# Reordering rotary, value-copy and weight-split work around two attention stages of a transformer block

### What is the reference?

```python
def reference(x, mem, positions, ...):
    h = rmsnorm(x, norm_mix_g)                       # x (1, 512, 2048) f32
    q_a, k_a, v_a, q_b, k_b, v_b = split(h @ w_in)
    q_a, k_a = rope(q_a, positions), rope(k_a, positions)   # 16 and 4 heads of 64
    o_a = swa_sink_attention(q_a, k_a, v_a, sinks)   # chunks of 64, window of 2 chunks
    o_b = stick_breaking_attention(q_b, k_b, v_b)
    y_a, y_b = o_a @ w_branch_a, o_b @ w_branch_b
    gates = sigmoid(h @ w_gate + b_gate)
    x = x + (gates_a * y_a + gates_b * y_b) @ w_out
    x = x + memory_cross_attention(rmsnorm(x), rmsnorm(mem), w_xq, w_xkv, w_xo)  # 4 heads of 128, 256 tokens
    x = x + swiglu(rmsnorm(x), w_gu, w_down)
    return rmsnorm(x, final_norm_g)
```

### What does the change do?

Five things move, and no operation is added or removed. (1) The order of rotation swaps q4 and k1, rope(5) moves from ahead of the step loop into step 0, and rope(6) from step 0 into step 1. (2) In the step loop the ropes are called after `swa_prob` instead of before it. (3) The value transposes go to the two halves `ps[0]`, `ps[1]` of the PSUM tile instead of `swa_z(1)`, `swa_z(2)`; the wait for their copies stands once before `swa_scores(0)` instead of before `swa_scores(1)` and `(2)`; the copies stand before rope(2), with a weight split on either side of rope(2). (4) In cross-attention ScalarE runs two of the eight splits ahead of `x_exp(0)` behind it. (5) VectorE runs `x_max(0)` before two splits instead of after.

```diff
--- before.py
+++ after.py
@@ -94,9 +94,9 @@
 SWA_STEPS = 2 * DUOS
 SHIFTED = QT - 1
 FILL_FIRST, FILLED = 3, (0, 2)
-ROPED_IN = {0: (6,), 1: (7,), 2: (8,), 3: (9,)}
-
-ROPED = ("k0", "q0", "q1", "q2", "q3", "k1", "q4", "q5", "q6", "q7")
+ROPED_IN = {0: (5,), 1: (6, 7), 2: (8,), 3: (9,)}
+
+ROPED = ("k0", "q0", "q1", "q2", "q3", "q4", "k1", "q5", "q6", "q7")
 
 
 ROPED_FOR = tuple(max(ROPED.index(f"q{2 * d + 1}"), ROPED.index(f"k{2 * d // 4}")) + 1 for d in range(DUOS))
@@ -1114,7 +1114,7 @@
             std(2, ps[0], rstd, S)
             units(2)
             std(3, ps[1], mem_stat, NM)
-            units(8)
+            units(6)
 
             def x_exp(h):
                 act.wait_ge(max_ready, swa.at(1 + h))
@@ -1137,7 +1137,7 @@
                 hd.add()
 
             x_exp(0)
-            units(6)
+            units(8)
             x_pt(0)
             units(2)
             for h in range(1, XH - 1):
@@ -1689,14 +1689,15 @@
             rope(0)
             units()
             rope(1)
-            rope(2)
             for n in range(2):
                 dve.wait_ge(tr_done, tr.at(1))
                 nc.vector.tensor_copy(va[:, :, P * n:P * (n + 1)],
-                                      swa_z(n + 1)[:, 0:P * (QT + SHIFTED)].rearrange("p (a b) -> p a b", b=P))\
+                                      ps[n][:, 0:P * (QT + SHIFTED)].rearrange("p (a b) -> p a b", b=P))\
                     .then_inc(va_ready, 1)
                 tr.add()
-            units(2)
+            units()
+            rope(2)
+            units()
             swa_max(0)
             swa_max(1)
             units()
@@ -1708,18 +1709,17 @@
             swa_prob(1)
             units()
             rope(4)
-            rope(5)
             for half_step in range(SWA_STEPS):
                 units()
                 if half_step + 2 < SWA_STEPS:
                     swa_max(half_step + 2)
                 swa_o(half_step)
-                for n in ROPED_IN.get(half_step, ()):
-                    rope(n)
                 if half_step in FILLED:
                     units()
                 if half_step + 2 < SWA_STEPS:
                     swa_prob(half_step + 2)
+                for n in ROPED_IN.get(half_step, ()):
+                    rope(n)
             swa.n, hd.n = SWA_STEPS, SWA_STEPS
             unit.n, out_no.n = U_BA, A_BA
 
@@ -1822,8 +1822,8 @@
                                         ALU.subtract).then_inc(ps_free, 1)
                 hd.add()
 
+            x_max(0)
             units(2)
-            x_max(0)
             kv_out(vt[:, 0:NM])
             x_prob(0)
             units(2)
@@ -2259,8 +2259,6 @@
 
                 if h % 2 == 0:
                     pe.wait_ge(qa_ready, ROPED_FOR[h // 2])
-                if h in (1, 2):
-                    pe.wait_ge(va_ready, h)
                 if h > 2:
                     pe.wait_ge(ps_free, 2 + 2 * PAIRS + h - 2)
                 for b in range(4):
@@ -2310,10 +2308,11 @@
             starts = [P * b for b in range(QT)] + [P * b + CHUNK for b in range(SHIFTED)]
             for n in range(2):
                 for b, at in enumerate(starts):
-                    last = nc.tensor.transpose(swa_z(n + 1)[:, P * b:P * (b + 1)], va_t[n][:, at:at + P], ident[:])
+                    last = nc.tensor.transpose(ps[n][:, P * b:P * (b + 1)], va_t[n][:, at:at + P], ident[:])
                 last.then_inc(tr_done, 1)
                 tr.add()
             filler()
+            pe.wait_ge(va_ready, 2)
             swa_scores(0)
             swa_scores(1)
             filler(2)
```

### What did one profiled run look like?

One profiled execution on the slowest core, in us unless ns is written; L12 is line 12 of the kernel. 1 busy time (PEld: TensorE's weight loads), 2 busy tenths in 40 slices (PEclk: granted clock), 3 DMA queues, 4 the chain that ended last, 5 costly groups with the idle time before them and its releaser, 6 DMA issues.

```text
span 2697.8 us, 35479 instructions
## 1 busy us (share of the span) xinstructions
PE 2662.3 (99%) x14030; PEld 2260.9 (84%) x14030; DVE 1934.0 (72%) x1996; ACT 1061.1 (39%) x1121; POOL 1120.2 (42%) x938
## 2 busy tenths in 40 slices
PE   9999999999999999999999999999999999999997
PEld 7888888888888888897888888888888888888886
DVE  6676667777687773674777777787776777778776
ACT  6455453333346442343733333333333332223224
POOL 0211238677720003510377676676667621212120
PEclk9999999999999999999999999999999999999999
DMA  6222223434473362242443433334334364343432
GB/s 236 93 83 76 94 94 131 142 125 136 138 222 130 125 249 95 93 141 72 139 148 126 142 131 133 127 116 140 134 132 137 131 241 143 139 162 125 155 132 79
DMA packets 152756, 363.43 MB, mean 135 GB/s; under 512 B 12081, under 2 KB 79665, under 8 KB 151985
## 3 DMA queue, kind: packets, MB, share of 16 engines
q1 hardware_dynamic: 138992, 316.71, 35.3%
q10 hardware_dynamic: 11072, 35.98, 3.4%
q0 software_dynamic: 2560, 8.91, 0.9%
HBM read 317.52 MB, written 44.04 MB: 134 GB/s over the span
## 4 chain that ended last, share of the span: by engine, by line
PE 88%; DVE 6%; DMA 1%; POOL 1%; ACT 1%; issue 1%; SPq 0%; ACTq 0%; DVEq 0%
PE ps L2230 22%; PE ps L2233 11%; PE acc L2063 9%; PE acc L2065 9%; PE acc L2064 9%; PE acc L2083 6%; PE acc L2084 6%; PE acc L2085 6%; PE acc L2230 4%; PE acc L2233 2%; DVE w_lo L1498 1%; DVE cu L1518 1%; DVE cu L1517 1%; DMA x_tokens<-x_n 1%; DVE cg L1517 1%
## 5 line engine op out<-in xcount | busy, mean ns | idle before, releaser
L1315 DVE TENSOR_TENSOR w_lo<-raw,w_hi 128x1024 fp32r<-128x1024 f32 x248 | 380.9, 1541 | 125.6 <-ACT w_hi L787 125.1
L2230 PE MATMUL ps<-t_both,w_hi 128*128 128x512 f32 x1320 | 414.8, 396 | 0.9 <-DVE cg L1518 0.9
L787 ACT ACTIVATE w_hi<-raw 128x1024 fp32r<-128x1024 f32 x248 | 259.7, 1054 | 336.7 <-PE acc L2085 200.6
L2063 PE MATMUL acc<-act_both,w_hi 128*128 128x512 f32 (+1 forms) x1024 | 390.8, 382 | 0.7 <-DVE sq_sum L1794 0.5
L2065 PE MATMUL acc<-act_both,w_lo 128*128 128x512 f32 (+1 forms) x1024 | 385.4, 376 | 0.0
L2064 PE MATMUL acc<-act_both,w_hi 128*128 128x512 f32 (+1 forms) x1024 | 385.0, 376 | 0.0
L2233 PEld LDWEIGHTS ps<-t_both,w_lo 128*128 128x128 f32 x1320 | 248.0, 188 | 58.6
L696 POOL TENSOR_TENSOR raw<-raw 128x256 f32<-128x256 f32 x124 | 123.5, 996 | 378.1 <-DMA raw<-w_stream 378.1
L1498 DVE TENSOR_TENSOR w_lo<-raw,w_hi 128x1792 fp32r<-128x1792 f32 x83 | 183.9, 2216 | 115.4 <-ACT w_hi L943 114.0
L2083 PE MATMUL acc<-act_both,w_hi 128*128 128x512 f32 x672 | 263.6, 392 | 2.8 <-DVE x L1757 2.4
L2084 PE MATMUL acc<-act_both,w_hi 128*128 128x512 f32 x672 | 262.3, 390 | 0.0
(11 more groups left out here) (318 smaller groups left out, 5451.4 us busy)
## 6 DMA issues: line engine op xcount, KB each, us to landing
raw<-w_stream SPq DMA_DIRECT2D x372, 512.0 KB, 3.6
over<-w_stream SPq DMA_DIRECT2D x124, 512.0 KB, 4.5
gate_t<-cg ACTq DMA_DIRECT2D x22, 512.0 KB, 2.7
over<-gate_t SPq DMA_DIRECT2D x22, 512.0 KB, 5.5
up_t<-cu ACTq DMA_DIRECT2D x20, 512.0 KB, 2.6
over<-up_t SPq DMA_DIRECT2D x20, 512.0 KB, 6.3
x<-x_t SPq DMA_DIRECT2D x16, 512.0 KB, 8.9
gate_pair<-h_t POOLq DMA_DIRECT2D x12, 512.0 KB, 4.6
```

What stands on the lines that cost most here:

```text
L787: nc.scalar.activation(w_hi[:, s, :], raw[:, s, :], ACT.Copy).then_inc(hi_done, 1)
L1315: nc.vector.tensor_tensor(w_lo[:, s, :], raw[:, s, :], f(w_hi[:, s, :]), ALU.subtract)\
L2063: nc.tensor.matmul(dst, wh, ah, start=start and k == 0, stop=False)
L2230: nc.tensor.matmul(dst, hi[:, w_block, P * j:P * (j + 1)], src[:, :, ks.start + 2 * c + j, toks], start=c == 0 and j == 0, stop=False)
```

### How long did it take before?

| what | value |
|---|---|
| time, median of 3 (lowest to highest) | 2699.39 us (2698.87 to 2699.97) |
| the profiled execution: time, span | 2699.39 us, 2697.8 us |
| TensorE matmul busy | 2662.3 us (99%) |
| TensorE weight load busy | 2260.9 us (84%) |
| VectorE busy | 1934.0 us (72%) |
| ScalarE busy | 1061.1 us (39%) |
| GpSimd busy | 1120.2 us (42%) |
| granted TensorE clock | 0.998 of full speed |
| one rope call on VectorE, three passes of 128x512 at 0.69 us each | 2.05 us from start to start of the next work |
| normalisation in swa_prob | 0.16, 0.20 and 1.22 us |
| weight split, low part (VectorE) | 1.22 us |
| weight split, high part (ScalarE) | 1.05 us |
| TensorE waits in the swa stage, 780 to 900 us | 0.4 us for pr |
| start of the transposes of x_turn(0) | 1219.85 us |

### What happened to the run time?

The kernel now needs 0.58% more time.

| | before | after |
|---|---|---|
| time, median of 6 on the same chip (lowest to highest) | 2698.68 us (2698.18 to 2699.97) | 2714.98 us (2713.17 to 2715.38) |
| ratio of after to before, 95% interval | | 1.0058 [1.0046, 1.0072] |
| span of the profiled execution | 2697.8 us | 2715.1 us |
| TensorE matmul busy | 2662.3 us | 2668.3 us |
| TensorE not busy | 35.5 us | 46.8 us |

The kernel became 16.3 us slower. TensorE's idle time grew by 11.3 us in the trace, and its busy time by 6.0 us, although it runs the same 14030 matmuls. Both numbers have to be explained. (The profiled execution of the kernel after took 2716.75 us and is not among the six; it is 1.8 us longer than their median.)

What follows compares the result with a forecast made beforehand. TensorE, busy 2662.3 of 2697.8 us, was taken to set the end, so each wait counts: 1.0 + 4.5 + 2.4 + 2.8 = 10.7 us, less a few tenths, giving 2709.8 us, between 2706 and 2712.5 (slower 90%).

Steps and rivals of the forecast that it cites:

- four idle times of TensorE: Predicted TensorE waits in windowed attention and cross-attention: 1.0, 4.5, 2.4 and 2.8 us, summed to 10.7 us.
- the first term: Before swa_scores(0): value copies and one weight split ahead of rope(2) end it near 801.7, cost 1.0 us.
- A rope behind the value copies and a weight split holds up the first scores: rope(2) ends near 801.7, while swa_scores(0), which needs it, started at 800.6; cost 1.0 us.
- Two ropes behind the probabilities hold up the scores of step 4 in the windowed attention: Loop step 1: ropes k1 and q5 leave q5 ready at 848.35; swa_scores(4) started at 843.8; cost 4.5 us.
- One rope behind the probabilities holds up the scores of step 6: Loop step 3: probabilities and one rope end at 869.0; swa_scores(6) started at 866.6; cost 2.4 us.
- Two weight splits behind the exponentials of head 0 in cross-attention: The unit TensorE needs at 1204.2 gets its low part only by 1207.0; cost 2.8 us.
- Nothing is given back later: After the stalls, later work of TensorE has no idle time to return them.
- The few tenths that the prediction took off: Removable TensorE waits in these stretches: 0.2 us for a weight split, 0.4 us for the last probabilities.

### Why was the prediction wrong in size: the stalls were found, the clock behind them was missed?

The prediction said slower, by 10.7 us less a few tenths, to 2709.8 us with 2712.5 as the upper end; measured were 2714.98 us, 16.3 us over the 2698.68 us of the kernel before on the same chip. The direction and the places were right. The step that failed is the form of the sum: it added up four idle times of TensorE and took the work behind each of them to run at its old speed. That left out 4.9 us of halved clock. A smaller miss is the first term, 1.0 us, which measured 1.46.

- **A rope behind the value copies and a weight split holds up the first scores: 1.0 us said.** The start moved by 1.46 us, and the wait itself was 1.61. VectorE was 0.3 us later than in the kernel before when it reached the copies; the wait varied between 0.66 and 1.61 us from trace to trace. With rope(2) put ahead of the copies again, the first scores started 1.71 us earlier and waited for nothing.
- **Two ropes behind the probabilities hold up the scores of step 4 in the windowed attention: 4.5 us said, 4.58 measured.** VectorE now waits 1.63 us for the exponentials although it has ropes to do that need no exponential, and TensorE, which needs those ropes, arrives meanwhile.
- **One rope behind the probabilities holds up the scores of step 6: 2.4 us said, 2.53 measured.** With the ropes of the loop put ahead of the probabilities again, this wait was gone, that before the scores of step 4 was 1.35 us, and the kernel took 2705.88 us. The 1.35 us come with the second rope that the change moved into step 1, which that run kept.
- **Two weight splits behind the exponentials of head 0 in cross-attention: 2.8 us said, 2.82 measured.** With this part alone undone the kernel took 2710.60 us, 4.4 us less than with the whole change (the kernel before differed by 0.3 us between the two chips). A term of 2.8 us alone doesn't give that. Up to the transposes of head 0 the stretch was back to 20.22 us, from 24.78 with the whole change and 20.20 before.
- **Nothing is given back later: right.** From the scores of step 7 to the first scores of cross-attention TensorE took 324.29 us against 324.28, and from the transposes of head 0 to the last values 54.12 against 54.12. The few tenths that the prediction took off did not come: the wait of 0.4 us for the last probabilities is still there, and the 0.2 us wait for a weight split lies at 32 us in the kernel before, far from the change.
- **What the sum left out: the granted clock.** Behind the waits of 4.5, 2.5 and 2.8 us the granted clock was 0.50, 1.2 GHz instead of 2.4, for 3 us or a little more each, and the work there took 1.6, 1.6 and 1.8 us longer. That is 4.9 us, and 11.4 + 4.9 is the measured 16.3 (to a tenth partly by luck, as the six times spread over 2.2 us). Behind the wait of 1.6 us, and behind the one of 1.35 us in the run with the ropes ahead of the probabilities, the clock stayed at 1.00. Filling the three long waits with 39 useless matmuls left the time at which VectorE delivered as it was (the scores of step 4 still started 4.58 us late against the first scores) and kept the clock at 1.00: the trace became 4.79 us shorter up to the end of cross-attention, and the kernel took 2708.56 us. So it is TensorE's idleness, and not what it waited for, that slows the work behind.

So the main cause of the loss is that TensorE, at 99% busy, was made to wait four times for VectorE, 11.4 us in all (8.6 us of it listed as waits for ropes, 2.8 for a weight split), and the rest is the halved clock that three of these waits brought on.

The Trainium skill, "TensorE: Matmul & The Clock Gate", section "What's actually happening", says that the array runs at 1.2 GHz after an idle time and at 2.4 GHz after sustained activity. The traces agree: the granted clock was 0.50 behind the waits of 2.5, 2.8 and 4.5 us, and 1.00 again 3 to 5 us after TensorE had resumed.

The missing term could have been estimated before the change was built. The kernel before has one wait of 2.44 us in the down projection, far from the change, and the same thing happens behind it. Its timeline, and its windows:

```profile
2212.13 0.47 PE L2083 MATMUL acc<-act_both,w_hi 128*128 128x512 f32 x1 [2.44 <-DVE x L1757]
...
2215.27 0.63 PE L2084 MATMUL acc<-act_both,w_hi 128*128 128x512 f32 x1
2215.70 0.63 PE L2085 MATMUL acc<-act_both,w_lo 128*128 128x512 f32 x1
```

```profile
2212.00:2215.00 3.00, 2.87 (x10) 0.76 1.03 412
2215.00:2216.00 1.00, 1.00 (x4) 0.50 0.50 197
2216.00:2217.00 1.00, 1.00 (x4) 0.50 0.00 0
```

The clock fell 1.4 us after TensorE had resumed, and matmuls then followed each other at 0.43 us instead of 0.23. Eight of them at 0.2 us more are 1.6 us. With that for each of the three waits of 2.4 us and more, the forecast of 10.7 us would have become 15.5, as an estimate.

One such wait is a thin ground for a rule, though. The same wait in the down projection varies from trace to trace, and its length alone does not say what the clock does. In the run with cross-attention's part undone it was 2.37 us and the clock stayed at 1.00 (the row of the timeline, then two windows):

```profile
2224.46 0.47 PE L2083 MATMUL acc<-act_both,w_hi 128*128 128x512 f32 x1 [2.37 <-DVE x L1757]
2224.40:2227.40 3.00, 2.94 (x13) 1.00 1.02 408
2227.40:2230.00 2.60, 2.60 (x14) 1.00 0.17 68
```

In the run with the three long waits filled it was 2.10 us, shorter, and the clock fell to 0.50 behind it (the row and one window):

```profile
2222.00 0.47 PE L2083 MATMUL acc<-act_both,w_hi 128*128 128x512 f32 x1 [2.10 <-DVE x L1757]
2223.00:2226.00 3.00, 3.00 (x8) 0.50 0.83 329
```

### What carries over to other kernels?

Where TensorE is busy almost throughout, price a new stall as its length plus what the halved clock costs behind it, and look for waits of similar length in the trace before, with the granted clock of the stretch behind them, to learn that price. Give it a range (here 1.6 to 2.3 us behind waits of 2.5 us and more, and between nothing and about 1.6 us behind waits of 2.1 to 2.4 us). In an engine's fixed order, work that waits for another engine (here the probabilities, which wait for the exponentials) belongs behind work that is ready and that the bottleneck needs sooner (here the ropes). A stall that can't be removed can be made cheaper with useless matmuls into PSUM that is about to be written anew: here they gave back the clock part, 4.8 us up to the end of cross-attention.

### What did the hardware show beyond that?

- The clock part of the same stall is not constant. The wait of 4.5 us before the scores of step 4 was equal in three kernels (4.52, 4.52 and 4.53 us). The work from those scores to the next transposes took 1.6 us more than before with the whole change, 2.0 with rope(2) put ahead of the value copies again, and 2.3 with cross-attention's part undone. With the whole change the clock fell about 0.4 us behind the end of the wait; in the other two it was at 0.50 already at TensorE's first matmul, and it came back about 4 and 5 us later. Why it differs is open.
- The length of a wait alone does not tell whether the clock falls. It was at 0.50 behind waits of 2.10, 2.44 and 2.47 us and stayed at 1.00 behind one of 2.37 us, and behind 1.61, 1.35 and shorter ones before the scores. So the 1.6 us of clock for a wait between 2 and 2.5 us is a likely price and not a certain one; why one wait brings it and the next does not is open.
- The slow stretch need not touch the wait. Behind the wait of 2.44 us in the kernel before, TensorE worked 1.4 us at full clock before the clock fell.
----------------------------------------
- PROBLEM: In your answer, include only the lines above starting at the line that holds "The prediction said" and ending at the line that holds "- **One rope", copied exactly.

- ANSWER SECTION:
The prediction said slower, by 10.7 us less a few tenths, to 2709.8 us with 2712.5 as the upper end; measured were 2714.98 us, 16.3 us over the 2698.68 us of the kernel before on the same chip. The direction and the places were right. The step that failed is the form of the sum: it added up four idle times of TensorE and took the work behind each of them to run at its old speed. That left out 4.9 us of halved clock. A smaller miss is the first term, 1.0 us, which measured 1.46.

- **A rope behind the value copies and a weight split holds up the first scores: 1.0 us said.** The start moved by 1.46 us, and the wait itself was 1.61. VectorE was 0.3 us later than in the kernel before when it reached the copies; the wait varied between 0.66 and 1.61 us from trace to trace. With rope(2) put ahead of the copies again, the first scores started 1.71 us earlier and waited for nothing.
- **Two ropes behind the probabilities hold up the scores of step 4 in the windowed attention: 4.5 us said, 4.58 measured.** VectorE now waits 1.63 us for the exponentials although it has ropes to do that need no exponential, and TensorE, which needs those ropes, arrives meanwhile.
- **One rope behind the probabilities holds up the scores of step 6: 2.4 us said, 2.53 measured.** With the ropes of the loop put ahead of the probabilities again, this wait was gone, that before the scores of step 4 was 1.35 us, and the kernel took 2705.88 us. The 1.35 us come with the second rope that the change moved into step 1, which that run kept.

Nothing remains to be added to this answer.